Exercise.
In the listing below, the answer starts at the line that has "goes first in" and stops after the line that has "4. Reloads. B22"; please repeat that part exactly and nothing more.

Material shown.
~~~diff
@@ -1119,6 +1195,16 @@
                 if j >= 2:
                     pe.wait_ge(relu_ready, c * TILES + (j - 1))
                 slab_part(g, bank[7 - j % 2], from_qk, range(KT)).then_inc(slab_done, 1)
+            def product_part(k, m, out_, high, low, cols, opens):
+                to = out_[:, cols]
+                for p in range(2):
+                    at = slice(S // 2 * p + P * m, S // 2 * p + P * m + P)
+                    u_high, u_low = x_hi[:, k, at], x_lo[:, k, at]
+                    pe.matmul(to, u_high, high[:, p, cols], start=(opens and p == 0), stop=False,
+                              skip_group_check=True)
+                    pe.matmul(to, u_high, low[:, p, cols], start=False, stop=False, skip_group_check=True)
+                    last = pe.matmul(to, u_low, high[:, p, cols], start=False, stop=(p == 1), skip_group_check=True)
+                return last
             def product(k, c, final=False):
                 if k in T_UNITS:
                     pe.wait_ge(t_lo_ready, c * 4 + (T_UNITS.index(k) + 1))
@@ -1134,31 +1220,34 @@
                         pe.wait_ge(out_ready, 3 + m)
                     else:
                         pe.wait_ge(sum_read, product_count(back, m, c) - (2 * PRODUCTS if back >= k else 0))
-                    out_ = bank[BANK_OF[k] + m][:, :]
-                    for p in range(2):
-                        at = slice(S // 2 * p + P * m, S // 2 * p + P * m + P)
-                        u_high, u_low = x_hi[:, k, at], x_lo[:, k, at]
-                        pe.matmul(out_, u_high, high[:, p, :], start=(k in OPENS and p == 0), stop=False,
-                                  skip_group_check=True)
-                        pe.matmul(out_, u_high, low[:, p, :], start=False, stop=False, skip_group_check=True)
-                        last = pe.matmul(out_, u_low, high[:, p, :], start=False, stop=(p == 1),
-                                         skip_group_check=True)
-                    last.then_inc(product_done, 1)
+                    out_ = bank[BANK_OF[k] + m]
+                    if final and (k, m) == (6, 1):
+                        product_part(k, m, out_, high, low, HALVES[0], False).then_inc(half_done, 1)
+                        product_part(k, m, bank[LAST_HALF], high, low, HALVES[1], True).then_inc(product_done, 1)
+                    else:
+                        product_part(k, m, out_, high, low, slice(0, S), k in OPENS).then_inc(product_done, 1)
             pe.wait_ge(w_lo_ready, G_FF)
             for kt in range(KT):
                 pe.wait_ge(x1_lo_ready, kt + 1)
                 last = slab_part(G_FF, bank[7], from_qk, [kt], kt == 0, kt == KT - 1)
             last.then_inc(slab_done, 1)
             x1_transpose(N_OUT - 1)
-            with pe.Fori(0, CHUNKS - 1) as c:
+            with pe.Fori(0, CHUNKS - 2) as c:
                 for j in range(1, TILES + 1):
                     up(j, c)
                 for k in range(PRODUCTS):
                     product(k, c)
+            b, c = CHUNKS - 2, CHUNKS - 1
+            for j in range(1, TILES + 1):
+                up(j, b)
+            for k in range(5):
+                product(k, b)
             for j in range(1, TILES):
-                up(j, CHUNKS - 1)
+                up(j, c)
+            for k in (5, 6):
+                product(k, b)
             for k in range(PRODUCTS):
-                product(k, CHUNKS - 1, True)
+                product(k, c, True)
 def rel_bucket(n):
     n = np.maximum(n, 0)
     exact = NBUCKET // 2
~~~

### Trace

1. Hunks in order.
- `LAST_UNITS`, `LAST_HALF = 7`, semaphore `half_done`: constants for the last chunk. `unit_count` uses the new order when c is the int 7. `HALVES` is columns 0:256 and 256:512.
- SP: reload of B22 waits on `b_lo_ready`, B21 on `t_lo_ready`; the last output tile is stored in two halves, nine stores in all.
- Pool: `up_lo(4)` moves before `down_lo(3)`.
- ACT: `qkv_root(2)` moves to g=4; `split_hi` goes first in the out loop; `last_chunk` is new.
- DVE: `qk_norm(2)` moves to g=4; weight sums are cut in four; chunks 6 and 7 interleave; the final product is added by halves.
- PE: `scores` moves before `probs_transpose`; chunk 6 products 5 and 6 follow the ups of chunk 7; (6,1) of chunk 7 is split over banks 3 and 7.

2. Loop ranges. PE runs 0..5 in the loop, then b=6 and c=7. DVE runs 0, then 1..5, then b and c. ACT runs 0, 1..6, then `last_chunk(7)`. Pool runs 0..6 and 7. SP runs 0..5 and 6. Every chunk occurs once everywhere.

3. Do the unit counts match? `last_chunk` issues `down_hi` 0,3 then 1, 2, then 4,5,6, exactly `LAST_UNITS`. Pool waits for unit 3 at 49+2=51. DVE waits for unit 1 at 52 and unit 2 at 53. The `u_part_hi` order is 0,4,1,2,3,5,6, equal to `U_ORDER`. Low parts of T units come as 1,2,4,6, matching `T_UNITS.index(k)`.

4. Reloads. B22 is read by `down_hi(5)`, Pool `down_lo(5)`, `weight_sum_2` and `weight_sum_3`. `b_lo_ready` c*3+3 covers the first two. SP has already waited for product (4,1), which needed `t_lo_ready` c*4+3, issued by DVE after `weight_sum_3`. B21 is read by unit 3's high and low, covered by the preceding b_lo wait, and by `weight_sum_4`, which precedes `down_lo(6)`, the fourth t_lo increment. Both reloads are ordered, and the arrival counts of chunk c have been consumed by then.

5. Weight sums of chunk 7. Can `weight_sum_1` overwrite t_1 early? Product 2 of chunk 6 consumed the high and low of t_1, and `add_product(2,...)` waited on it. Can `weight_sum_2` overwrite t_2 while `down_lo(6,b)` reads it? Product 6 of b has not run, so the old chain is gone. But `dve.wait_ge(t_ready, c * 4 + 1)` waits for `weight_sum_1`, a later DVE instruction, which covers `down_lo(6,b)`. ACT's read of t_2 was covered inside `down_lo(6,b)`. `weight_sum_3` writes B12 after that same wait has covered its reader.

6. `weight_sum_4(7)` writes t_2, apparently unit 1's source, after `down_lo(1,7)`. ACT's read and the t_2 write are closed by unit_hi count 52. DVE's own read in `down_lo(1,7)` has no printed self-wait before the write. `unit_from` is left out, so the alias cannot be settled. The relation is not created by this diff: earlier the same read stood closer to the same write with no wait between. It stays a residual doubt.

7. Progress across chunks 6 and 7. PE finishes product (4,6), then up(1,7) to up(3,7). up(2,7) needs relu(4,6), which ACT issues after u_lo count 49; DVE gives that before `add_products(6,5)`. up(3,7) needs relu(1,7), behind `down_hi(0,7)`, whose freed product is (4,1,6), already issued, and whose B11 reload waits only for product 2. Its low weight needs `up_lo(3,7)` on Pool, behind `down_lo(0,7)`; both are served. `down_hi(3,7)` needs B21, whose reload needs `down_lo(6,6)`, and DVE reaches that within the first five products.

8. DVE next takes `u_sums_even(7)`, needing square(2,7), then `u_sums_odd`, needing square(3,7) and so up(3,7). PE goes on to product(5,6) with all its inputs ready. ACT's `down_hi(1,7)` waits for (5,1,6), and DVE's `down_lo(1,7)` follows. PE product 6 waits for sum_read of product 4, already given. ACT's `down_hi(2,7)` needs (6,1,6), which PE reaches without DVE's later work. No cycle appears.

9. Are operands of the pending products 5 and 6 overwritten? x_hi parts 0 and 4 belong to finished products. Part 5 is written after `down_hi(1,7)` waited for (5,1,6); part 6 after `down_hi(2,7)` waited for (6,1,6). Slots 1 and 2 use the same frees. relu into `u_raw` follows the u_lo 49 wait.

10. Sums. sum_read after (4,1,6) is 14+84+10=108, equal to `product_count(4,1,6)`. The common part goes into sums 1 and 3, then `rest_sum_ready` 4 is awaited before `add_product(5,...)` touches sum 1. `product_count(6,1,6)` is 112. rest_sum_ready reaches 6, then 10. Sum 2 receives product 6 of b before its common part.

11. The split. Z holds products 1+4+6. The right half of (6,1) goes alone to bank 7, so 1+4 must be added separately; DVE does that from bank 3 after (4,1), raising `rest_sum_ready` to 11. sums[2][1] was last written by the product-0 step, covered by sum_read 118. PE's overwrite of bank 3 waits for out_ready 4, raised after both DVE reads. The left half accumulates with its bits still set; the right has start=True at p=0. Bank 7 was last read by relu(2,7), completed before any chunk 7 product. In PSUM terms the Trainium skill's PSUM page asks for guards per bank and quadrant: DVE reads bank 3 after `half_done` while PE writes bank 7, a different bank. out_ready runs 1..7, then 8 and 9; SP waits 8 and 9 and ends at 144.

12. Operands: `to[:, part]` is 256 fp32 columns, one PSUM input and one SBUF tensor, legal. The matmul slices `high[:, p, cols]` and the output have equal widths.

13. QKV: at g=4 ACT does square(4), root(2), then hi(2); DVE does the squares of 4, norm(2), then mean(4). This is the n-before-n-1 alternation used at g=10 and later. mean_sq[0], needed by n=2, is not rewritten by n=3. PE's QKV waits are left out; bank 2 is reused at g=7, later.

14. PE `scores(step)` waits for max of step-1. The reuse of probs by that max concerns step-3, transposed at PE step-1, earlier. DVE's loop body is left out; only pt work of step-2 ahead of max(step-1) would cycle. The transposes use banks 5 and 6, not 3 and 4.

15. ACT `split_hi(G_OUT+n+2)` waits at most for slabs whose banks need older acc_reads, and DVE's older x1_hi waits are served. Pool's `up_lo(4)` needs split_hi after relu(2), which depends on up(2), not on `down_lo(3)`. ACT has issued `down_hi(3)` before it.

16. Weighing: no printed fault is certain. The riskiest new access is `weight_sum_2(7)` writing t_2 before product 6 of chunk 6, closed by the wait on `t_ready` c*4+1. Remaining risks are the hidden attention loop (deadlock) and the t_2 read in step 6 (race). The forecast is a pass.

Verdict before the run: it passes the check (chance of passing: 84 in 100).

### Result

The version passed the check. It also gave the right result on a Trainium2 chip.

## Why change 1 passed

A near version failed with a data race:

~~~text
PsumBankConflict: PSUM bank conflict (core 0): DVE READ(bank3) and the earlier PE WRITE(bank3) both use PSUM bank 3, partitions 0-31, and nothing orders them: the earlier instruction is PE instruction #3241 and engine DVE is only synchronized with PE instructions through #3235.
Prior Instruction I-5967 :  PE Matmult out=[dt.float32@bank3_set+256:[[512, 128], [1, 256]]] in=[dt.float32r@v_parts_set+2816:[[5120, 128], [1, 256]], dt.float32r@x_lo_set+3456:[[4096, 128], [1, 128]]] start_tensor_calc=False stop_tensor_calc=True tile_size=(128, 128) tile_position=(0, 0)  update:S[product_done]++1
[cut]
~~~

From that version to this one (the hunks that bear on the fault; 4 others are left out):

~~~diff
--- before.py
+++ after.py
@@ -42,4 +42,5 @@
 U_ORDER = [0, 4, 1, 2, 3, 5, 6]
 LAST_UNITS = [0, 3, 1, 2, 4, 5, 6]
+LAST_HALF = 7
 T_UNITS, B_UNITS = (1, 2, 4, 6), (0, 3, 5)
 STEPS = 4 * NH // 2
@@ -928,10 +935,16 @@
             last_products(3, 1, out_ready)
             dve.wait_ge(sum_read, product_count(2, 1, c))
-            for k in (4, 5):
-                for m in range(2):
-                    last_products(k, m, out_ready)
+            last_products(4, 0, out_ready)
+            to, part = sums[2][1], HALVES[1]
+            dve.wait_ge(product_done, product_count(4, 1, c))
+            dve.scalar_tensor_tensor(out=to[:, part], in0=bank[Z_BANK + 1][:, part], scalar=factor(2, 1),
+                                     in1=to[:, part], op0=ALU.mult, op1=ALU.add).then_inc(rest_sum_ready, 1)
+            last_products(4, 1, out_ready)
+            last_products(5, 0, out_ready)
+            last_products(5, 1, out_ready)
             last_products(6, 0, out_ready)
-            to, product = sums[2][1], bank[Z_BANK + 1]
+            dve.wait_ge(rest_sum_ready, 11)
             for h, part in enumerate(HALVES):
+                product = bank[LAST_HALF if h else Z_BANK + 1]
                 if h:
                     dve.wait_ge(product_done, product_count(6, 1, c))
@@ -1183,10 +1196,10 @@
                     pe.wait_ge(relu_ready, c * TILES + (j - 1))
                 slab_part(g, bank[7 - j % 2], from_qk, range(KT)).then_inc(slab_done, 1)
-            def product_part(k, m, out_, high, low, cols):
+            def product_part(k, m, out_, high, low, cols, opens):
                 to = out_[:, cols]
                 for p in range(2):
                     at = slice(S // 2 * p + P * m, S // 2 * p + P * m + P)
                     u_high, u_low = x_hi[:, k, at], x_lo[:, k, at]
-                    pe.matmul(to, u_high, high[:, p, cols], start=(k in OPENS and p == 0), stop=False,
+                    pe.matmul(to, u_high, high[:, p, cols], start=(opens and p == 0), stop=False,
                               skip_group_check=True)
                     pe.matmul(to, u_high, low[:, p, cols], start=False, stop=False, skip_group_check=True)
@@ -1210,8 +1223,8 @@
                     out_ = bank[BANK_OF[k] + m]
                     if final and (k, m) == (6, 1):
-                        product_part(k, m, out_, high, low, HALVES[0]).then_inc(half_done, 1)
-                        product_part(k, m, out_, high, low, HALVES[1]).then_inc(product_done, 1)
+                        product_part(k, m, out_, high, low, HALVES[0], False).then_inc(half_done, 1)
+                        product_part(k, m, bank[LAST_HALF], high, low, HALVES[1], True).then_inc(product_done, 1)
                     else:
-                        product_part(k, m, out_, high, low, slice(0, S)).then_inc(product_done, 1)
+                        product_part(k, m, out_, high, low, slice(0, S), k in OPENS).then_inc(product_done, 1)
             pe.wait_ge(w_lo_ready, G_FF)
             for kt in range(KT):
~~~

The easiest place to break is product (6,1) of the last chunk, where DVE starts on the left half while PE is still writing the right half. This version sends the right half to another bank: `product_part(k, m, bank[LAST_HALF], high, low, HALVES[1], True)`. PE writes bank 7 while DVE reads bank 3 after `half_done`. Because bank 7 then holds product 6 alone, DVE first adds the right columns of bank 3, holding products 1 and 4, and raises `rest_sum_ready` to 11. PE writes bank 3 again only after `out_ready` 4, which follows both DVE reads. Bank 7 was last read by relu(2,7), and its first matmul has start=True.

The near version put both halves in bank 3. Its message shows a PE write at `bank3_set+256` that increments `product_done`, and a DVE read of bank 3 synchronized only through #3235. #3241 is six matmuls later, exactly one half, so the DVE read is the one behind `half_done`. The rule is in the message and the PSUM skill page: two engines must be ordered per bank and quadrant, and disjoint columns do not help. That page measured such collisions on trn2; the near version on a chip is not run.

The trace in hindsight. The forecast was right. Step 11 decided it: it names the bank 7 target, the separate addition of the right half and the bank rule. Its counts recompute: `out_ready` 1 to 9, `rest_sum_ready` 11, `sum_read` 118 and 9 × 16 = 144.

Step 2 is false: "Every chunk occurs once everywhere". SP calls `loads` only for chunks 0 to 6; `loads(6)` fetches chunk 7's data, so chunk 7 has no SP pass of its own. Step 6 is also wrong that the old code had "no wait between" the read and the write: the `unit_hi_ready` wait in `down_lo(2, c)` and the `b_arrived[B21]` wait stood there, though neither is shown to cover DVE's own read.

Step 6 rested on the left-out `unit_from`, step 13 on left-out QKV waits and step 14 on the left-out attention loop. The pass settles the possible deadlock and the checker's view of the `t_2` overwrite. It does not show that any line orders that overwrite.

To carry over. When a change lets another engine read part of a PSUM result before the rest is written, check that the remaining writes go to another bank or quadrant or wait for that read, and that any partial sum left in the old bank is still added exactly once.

Response area.
- ACT: `qkv_root(2)` moves to g=4; `split_hi` goes first in the out loop; `last_chunk` is new.
- DVE: `qk_norm(2)` moves to g=4; weight sums are cut in four; chunks 6 and 7 interleave; the final product is added by halves.
- PE: `scores` moves before `probs_transpose`; chunk 6 products 5 and 6 follow the ups of chunk 7; (6,1) of chunk 7 is split over banks 3 and 7.

2. Loop ranges. PE runs 0..5 in the loop, then b=6 and c=7. DVE runs 0, then 1..5, then b and c. ACT runs 0, 1..6, then `last_chunk(7)`. Pool runs 0..6 and 7. SP runs 0..5 and 6. Every chunk occurs once everywhere.

3. Do the unit counts match? `last_chunk` issues `down_hi` 0,3 then 1, 2, then 4,5,6, exactly `LAST_UNITS`. Pool waits for unit 3 at 49+2=51. DVE waits for unit 1 at 52 and unit 2 at 53. The `u_part_hi` order is 0,4,1,2,3,5,6, equal to `U_ORDER`. Low parts of T units come as 1,2,4,6, matching `T_UNITS.index(k)`.

4. Reloads. B22 is read by `down_hi(5)`, Pool `down_lo(5)`, `weight_sum_2` and `weight_sum_3`. `b_lo_ready` c*3+3 covers the first two. SP has already waited for product (4,1), which needed `t_lo_ready` c*4+3, issued by DVE after `weight_sum_3`. B21 is read by unit 3's high and low, covered by the preceding b_lo wait, and by `weight_sum_4`, which precedes `down_lo(6)`, the fourth t_lo increment. Both reloads are ordered, and the arrival counts of chunk c have been consumed by then.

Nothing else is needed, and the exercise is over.